■ **EXERCISE INPUT**

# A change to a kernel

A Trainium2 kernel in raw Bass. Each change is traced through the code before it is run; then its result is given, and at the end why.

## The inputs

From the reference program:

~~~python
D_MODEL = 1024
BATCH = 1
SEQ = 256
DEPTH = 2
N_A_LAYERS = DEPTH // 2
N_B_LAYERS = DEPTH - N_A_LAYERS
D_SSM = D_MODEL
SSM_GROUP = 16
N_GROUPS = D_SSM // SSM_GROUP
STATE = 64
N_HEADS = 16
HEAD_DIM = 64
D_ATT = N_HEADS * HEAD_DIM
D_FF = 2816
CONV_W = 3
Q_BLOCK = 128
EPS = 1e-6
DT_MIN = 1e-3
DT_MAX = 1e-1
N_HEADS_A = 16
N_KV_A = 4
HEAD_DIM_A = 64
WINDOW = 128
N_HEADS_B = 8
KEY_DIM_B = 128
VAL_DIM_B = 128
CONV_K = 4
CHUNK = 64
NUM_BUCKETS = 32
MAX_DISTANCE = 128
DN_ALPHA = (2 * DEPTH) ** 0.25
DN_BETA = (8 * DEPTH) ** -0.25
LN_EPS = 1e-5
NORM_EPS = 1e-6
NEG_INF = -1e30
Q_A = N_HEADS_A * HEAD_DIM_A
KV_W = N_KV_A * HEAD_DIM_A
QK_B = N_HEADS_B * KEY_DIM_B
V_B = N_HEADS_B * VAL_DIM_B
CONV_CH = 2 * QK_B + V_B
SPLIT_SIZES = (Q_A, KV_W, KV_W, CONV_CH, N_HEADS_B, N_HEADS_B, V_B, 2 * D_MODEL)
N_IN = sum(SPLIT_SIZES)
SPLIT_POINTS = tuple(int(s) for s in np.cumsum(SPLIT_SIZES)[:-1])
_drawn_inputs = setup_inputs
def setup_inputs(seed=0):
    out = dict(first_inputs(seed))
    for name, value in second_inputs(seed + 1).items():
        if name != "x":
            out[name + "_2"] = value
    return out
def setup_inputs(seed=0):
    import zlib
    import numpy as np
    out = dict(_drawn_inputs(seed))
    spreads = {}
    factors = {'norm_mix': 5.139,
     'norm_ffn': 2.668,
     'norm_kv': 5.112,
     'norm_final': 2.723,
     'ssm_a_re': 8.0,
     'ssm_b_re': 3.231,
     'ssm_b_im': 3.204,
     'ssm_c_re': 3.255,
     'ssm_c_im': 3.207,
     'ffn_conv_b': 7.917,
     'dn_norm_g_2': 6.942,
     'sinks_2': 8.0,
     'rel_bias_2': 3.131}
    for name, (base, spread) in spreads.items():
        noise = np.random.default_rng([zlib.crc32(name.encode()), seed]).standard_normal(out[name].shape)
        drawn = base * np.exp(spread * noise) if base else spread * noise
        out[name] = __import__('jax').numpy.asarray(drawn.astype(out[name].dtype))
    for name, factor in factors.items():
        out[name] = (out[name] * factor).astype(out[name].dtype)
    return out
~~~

■ **AIM OF THE TASK**
Determine the number of lines above holding the string "items". Reply with it and nothing more.

■ **EXERCISE ANSWER**
3